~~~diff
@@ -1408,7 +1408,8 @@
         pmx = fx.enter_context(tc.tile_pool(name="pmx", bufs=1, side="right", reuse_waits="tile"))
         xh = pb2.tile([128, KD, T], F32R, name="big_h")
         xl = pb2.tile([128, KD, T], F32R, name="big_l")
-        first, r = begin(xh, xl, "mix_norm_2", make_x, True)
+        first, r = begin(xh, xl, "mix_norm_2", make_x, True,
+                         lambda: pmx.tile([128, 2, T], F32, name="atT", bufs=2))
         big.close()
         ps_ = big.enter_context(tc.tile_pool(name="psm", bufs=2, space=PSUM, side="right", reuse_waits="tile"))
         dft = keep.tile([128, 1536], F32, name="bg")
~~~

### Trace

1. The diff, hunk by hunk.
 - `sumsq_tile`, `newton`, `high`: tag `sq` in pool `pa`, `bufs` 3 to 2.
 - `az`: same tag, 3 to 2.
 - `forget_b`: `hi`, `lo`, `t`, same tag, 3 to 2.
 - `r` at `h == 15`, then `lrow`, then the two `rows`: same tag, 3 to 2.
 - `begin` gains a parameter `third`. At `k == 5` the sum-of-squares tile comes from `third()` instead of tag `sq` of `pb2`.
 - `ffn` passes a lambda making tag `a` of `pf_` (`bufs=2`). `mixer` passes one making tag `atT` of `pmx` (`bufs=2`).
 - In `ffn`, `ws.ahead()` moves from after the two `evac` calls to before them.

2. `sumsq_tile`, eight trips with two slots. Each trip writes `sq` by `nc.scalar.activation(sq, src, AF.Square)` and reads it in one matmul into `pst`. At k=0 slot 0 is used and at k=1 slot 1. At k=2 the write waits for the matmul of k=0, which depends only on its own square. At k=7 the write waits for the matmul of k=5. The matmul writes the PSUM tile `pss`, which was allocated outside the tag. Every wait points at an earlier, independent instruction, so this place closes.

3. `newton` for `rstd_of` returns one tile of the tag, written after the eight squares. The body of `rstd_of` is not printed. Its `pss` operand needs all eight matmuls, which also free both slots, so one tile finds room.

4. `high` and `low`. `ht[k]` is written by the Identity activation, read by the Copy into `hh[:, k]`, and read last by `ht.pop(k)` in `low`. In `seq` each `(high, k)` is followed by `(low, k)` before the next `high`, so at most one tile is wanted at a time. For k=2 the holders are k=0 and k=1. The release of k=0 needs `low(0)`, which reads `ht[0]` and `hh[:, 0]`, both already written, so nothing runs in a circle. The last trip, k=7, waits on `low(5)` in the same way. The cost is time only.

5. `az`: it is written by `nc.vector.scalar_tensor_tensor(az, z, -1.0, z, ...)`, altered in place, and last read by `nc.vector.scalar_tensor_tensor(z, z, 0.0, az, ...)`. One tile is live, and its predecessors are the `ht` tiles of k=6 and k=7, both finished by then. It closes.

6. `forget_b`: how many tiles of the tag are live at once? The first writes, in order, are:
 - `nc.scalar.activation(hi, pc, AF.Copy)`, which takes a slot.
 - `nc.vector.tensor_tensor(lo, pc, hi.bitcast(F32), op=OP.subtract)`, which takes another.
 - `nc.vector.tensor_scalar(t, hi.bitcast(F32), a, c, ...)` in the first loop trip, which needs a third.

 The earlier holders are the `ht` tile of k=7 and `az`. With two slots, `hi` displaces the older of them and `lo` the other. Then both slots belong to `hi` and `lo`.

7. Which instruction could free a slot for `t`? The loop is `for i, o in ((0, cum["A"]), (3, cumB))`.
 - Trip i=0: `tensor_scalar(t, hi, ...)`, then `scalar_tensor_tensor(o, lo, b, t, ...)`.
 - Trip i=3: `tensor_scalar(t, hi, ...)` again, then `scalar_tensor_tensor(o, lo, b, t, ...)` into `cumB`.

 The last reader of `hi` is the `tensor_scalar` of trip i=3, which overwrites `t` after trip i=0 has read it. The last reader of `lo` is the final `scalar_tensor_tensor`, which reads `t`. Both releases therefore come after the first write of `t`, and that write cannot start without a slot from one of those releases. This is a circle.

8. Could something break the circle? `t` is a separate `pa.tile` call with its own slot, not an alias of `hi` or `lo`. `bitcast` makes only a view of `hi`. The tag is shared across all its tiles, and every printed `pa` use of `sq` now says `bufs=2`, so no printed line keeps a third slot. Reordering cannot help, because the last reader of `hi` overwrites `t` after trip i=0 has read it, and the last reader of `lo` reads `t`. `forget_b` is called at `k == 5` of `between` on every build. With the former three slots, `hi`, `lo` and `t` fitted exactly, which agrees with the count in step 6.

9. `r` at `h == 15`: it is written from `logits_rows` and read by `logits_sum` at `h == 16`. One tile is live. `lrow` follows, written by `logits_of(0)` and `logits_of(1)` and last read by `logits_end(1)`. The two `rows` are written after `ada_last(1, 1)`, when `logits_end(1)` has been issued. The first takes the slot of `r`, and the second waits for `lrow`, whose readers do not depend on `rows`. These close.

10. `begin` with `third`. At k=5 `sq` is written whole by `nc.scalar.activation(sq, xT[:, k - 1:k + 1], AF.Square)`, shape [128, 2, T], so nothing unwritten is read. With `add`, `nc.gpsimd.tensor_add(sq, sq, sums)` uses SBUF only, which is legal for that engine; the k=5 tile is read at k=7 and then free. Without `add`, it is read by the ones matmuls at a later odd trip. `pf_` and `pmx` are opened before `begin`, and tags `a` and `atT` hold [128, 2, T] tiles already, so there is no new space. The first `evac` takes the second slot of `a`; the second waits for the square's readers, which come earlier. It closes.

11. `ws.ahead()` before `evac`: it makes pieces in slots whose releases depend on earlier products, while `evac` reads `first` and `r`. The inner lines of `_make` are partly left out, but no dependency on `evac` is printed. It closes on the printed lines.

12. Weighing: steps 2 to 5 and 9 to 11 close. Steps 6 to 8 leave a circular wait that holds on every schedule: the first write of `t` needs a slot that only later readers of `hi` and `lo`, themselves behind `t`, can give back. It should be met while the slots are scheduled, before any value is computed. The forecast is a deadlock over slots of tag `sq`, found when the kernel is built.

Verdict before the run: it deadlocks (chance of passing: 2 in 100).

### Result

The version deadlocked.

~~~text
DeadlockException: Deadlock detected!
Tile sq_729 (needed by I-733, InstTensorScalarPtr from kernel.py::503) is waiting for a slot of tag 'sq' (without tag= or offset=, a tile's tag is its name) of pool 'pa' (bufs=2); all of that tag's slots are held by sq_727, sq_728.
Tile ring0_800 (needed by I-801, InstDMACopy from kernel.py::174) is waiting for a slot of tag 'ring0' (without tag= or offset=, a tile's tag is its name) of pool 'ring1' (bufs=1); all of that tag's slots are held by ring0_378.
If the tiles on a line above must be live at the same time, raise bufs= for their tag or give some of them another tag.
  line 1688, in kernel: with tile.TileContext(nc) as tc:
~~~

-.-.-

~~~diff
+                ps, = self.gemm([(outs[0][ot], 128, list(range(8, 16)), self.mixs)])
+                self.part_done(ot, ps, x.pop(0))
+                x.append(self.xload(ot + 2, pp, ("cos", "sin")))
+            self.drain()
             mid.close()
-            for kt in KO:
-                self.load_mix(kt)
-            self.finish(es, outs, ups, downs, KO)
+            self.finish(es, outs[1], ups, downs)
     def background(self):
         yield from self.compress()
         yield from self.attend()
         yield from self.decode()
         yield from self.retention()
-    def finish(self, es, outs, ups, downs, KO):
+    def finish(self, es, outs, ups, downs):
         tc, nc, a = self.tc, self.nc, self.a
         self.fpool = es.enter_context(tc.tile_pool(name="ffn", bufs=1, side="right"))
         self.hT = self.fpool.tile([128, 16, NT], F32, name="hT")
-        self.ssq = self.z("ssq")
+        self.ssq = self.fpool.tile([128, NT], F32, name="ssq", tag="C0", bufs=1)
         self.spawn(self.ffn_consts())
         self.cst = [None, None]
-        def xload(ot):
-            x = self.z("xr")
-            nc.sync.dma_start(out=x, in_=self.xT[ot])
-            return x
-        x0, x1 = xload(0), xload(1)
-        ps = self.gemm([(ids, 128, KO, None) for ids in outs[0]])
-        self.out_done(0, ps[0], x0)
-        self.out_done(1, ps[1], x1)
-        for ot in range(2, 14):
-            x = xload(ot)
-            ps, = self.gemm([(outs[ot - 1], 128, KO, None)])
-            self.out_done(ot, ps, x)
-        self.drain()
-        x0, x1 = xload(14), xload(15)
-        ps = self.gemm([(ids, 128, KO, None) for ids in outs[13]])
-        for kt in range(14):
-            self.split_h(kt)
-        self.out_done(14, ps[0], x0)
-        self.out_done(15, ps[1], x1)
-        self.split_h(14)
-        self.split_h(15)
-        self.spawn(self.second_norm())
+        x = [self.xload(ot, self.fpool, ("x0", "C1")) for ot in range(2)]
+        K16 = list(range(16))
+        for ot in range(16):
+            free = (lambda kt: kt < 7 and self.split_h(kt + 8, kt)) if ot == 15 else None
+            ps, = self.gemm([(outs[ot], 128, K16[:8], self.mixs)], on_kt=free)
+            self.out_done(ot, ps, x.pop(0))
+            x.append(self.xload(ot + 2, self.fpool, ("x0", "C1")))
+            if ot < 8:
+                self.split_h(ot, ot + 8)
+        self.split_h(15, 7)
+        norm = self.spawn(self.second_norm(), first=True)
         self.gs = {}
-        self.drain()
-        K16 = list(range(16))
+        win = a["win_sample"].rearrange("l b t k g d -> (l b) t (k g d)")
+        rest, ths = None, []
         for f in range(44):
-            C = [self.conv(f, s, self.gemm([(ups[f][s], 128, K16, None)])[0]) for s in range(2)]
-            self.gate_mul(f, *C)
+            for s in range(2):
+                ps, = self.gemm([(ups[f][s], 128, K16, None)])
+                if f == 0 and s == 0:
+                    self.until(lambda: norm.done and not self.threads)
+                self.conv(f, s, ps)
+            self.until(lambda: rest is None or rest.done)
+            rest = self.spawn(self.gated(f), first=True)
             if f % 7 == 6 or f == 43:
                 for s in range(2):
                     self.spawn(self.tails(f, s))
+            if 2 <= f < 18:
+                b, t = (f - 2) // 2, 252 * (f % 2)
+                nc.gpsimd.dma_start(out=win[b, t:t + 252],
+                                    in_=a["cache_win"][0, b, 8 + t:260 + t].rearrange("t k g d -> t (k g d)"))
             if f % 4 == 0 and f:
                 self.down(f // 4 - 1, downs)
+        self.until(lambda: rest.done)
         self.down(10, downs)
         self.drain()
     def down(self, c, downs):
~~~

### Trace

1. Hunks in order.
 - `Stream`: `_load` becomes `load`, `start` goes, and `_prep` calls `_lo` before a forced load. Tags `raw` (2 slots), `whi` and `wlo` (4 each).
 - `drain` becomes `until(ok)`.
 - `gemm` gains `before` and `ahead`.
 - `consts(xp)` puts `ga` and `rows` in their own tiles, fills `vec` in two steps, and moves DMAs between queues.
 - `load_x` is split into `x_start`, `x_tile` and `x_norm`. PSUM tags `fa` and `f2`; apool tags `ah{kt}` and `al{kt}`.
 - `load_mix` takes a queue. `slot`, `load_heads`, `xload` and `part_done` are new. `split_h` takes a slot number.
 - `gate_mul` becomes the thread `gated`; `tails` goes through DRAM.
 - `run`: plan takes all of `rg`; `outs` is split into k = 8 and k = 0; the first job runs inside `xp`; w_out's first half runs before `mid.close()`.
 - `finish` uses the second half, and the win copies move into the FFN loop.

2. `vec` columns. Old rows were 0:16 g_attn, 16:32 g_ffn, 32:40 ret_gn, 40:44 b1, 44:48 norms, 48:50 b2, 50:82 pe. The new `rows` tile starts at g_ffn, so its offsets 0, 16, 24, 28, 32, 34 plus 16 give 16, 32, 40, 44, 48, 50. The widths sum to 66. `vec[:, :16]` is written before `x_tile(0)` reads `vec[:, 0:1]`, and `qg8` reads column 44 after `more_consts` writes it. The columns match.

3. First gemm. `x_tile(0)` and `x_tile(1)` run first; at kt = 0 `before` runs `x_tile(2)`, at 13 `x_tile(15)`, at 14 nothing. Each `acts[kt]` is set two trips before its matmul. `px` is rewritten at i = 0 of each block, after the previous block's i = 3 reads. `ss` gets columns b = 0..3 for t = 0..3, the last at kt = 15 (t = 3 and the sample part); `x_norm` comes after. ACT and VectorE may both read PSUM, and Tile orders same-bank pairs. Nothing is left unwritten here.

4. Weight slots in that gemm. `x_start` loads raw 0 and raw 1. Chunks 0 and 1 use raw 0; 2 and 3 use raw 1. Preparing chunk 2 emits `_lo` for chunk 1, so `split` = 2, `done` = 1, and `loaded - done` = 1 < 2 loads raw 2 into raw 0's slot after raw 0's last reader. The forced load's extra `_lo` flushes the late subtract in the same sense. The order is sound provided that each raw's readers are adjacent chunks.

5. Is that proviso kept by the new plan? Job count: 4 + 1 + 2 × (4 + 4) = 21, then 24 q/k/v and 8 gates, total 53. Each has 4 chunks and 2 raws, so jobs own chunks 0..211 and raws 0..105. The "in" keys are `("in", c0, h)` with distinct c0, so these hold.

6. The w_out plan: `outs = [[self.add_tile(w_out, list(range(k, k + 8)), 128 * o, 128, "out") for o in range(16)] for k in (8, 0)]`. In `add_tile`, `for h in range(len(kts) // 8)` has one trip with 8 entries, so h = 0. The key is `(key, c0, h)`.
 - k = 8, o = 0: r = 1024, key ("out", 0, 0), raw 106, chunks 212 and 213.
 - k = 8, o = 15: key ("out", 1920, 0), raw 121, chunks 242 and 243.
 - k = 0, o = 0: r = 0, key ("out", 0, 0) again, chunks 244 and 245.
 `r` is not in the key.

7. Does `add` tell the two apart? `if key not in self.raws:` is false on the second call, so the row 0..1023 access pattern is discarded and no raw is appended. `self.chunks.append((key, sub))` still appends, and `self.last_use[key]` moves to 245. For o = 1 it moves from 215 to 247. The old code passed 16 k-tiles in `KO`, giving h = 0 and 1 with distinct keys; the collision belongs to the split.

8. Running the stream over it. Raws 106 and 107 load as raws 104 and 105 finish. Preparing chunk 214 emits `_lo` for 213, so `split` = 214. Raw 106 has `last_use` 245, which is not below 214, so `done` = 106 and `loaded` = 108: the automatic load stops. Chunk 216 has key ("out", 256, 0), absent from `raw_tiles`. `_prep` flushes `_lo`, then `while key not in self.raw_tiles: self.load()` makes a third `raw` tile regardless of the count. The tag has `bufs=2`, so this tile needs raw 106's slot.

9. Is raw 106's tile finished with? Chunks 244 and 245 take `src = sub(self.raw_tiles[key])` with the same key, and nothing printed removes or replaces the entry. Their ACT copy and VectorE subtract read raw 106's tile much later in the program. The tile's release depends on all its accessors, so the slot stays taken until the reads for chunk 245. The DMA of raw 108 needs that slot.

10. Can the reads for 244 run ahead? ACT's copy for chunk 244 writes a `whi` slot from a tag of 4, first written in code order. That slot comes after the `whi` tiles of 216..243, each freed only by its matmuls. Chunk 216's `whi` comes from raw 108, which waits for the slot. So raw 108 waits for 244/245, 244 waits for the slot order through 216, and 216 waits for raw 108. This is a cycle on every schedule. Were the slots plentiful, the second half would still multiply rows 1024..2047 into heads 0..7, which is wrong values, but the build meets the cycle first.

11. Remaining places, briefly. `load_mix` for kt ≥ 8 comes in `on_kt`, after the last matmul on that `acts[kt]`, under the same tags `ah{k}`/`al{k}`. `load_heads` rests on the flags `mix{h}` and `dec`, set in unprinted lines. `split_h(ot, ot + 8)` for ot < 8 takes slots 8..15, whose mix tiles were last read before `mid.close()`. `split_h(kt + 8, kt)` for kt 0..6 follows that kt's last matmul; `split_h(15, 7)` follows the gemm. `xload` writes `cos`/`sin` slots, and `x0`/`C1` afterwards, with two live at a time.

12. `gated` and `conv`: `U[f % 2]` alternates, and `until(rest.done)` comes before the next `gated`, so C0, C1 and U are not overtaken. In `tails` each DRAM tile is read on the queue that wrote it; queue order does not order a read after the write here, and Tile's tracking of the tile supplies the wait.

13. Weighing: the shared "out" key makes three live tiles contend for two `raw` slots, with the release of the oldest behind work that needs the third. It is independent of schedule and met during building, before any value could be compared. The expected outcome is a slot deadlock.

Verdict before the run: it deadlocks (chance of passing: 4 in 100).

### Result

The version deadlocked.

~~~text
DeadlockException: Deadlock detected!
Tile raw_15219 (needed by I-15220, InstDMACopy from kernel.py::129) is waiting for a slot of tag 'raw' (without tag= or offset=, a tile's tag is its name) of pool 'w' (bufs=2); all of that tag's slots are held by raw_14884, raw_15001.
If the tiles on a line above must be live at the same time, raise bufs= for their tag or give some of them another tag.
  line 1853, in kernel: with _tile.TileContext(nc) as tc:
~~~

-.-.-

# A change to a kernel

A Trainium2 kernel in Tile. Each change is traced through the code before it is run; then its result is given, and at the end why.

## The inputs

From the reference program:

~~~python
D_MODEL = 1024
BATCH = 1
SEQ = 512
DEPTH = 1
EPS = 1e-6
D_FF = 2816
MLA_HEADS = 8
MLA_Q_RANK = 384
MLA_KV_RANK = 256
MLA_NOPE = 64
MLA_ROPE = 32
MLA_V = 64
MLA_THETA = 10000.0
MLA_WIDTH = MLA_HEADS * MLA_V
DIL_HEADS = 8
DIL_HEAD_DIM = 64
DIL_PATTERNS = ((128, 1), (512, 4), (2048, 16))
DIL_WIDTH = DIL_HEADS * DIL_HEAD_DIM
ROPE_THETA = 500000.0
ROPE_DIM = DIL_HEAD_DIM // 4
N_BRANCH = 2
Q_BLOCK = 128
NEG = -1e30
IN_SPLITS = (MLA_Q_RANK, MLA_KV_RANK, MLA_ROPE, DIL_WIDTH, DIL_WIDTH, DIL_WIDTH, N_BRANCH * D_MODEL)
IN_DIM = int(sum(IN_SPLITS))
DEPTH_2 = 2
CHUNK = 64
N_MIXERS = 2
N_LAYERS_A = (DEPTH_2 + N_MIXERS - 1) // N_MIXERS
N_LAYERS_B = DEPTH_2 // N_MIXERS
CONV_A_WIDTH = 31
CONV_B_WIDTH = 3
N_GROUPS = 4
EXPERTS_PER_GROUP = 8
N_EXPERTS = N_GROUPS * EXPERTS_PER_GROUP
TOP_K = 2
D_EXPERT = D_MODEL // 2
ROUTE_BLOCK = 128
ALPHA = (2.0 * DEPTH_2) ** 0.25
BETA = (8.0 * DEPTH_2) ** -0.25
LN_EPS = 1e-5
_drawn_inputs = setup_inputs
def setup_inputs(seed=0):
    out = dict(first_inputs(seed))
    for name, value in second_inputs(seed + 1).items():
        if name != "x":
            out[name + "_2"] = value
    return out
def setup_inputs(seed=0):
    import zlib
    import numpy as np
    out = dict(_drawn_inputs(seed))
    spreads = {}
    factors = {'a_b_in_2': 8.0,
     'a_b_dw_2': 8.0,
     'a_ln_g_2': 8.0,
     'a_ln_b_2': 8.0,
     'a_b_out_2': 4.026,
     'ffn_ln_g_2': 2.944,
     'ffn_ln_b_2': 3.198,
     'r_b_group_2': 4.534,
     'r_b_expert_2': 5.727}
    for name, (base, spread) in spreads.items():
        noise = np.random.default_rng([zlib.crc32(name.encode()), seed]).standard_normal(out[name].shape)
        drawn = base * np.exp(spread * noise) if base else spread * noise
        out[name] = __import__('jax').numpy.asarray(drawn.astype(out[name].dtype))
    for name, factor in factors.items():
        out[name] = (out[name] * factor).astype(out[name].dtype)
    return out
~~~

-.-.-

▶ **Exercise instructions**
Out of the material above, output word for word the line with "gains a parameter", the line with "passes a lambda", and all lines between them, with nothing else.

▶ **Exercise output**
 - `begin` gains a parameter `third`. At `k == 5` the sum-of-squares tile comes from `third()` instead of tag `sq` of `pb2`.
 - `ffn` passes a lambda making tag `a` of `pf_` (`bufs=2`). `mixer` passes one making tag `atT` of `pmx` (`bufs=2`).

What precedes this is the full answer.